● STUDY MATERIAL:
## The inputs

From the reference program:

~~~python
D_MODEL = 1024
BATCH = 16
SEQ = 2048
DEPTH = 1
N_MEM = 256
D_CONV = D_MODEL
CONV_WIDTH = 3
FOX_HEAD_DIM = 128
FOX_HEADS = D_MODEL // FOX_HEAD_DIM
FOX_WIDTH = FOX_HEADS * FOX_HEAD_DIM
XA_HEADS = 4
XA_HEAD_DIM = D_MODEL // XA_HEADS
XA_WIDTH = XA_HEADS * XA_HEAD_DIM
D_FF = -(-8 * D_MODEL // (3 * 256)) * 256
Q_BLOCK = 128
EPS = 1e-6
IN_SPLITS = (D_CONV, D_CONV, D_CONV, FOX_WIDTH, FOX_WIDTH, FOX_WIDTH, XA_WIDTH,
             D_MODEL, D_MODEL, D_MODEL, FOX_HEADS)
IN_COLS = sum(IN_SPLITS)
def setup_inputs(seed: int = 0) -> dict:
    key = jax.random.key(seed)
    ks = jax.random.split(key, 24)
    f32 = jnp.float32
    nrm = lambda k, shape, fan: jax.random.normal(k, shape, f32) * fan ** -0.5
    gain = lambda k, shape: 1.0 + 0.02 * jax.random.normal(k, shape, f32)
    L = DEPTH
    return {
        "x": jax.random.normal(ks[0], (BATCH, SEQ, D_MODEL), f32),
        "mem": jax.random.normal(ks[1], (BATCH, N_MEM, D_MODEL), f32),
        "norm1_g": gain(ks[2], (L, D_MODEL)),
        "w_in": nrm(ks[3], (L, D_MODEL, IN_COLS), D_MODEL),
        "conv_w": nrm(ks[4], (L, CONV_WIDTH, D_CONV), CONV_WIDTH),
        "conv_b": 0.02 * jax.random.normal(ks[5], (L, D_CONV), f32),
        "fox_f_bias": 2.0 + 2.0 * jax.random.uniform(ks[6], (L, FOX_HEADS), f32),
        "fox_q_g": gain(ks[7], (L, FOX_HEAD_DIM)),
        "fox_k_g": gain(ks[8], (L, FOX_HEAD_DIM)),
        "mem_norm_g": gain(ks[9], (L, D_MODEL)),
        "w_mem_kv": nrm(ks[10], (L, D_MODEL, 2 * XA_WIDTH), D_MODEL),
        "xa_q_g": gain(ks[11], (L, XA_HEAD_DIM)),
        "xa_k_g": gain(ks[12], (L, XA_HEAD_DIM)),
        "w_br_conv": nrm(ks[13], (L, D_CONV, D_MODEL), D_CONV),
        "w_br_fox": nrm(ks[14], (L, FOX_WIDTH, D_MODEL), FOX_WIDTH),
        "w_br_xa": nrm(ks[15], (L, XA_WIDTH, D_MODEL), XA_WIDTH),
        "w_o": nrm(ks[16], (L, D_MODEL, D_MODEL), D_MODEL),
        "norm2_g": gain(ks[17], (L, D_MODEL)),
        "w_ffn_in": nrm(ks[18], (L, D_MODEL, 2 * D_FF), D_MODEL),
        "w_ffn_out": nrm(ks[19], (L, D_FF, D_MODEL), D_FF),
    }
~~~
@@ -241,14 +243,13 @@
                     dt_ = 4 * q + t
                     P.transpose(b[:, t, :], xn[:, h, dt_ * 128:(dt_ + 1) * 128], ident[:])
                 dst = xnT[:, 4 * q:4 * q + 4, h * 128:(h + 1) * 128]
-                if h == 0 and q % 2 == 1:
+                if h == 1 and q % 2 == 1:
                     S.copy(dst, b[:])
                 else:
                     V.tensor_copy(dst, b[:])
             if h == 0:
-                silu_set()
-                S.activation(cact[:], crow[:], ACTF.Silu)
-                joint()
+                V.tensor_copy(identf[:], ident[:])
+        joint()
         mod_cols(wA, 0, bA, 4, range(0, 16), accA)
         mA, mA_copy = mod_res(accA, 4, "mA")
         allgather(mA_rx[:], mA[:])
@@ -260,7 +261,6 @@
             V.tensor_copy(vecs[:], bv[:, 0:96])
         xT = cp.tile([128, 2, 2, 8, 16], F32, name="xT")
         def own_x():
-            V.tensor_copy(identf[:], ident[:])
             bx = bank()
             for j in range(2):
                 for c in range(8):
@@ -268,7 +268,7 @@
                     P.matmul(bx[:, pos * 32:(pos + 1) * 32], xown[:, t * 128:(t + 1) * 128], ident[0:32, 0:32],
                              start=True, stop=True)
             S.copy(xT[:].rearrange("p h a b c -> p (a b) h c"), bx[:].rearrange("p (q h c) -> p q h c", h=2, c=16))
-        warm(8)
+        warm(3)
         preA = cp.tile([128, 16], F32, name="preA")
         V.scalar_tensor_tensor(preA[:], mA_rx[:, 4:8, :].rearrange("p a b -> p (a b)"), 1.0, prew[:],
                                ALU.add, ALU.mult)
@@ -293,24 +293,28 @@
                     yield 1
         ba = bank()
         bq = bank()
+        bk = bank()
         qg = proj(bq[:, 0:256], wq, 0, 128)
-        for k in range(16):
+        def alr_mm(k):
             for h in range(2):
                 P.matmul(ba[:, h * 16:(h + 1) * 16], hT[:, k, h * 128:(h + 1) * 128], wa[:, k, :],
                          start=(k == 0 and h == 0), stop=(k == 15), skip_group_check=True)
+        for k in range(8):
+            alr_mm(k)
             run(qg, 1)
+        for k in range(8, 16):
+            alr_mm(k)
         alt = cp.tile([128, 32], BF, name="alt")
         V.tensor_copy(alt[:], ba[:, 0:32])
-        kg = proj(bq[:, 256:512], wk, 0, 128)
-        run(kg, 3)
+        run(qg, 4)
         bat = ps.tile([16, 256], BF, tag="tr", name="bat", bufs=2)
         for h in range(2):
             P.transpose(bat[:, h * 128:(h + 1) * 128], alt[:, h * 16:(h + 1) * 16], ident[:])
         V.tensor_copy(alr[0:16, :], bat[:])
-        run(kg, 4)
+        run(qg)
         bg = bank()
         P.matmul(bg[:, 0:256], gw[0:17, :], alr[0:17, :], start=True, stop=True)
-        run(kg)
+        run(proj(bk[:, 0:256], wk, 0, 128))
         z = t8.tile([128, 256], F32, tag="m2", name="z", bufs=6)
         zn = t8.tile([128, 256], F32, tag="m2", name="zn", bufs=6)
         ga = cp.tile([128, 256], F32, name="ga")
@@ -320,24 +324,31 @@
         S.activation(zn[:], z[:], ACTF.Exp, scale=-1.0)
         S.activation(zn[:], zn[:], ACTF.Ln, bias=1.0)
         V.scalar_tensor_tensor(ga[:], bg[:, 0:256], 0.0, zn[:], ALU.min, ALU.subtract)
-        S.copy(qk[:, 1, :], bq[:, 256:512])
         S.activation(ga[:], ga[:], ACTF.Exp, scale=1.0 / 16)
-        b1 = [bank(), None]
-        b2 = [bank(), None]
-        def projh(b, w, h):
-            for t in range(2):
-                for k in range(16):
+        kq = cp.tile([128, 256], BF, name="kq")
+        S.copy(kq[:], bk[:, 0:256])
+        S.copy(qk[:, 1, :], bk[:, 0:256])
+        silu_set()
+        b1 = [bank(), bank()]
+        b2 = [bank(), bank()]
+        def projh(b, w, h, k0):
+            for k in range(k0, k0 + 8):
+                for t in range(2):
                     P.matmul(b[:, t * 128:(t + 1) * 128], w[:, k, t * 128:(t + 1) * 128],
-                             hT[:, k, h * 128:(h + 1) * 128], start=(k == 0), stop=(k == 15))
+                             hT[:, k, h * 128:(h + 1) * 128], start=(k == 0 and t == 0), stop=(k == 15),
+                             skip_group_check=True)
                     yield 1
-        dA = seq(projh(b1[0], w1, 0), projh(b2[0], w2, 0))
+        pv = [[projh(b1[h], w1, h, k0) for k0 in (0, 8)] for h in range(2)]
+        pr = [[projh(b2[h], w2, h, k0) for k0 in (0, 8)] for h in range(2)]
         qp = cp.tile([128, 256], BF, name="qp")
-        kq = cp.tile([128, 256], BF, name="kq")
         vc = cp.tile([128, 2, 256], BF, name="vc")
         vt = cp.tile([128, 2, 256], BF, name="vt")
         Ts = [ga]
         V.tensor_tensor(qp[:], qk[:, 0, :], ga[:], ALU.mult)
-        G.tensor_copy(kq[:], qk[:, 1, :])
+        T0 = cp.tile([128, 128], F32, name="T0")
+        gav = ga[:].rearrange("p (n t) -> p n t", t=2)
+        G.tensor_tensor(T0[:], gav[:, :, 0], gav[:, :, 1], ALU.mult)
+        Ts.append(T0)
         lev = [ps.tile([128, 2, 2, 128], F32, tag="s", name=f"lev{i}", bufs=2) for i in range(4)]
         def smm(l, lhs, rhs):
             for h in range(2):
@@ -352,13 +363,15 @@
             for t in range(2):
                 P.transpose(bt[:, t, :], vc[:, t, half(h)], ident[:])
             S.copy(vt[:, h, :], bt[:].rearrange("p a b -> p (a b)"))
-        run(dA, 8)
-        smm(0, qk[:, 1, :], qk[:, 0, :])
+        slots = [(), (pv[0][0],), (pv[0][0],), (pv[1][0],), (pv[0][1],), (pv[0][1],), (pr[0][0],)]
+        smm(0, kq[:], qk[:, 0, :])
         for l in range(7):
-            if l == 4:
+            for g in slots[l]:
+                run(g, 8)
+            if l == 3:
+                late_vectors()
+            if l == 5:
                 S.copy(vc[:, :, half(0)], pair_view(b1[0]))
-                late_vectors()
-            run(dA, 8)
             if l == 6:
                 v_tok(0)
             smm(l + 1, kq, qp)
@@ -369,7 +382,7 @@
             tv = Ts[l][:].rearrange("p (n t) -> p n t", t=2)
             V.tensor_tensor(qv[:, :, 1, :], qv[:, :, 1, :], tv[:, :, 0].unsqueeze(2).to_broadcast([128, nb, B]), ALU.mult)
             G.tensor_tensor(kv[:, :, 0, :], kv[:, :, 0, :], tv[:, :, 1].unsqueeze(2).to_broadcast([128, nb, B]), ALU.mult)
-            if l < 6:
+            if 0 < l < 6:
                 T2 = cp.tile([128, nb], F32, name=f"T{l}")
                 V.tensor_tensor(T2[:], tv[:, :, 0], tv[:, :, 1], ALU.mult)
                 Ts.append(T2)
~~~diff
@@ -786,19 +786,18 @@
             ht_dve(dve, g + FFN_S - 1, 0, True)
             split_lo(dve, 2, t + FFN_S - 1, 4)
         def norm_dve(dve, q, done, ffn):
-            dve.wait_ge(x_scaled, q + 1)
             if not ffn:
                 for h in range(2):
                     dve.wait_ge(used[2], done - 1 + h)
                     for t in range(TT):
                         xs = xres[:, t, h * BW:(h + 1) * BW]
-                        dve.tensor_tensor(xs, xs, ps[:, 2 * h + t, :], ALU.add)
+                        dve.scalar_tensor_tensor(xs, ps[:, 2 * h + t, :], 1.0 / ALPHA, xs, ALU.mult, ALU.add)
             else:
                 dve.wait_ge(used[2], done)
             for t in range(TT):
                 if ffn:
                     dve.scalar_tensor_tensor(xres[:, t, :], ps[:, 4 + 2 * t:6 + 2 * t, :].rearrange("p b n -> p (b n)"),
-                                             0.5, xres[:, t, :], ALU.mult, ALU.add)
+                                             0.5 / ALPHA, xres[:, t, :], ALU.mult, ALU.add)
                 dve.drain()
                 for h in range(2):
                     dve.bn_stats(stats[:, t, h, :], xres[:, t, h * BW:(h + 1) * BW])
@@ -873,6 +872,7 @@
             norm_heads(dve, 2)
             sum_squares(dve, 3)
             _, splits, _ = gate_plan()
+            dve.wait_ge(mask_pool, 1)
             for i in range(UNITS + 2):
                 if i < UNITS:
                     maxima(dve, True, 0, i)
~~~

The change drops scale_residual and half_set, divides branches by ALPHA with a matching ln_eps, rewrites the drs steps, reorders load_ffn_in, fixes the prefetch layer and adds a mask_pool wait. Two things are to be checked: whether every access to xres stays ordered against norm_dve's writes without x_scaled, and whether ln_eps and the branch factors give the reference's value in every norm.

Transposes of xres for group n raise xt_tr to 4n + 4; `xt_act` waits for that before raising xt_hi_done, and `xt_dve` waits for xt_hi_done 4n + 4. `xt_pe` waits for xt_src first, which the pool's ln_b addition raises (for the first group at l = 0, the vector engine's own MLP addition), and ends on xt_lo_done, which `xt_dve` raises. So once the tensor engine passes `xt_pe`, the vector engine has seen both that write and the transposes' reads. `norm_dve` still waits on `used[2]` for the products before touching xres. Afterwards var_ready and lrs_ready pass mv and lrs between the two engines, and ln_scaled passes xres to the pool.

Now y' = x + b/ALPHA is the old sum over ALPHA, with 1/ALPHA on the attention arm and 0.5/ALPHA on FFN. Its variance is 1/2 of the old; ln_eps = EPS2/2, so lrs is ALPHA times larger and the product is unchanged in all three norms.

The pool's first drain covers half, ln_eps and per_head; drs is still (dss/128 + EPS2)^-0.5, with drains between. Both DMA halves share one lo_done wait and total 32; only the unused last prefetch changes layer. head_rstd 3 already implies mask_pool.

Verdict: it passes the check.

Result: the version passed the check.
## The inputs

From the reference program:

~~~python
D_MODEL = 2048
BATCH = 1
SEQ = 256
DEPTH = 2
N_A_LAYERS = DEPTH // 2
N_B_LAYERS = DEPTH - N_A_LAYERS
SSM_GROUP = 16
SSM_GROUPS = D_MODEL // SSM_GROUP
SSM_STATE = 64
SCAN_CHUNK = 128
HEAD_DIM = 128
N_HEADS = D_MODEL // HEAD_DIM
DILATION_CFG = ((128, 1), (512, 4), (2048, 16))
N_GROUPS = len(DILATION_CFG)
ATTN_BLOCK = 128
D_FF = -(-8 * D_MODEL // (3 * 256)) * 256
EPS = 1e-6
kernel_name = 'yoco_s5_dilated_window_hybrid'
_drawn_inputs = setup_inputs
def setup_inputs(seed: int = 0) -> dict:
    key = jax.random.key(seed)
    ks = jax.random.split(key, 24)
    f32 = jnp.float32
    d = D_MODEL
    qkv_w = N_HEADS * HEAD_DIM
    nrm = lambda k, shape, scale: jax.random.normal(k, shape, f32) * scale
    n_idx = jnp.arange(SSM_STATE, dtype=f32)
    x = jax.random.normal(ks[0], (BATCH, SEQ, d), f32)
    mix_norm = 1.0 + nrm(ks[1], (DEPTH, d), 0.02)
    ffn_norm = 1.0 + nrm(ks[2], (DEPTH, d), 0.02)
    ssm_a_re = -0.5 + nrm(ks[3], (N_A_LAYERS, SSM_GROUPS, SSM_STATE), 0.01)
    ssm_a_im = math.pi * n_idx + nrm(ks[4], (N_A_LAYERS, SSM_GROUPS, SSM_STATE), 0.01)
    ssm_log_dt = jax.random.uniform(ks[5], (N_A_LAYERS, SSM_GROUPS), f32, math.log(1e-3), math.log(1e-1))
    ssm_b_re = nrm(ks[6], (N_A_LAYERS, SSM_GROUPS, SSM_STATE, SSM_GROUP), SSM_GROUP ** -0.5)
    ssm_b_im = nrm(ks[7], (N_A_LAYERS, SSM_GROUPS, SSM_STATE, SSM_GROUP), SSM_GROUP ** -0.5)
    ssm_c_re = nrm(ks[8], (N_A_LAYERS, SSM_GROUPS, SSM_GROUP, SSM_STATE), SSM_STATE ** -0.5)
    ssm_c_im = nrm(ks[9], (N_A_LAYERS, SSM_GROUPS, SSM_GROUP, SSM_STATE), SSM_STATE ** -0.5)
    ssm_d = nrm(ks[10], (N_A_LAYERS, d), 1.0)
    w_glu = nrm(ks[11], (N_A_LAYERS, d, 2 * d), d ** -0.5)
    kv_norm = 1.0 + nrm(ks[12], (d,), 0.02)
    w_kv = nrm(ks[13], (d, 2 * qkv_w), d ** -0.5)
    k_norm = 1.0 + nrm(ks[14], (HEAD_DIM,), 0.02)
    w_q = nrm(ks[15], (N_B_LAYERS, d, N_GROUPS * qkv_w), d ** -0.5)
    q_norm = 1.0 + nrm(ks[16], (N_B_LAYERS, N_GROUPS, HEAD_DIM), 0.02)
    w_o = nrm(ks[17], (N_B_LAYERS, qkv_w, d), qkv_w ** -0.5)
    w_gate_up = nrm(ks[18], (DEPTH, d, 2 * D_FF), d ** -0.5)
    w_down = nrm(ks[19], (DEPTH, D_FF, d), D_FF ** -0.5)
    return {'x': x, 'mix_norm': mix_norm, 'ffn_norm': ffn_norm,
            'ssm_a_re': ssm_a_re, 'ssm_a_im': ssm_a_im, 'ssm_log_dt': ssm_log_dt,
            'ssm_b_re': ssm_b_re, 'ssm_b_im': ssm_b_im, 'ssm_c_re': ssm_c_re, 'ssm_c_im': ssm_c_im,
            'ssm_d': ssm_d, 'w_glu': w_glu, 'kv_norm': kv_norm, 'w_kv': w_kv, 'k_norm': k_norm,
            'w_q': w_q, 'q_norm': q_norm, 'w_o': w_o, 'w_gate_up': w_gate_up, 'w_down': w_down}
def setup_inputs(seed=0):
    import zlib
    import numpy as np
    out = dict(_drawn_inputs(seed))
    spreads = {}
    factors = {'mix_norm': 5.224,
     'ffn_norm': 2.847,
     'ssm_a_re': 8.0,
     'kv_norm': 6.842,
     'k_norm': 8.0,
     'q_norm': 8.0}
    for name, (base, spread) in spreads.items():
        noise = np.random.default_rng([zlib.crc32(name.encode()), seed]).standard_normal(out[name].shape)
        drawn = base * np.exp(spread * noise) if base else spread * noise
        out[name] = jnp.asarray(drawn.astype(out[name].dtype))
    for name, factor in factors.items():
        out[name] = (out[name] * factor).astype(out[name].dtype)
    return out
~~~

● WHAT IS EXPECTED: Only the lines from the one with "out[name] = jnp.asarray(drawn.astype(out[name].dtype))" through the end of the data belong in the answer, each reproduced exactly.

● SOLVED PROBLEM:
        out[name] = jnp.asarray(drawn.astype(out[name].dtype))
    for name, factor in factors.items():
        out[name] = (out[name] * factor).astype(out[name].dtype)
    return out
~~~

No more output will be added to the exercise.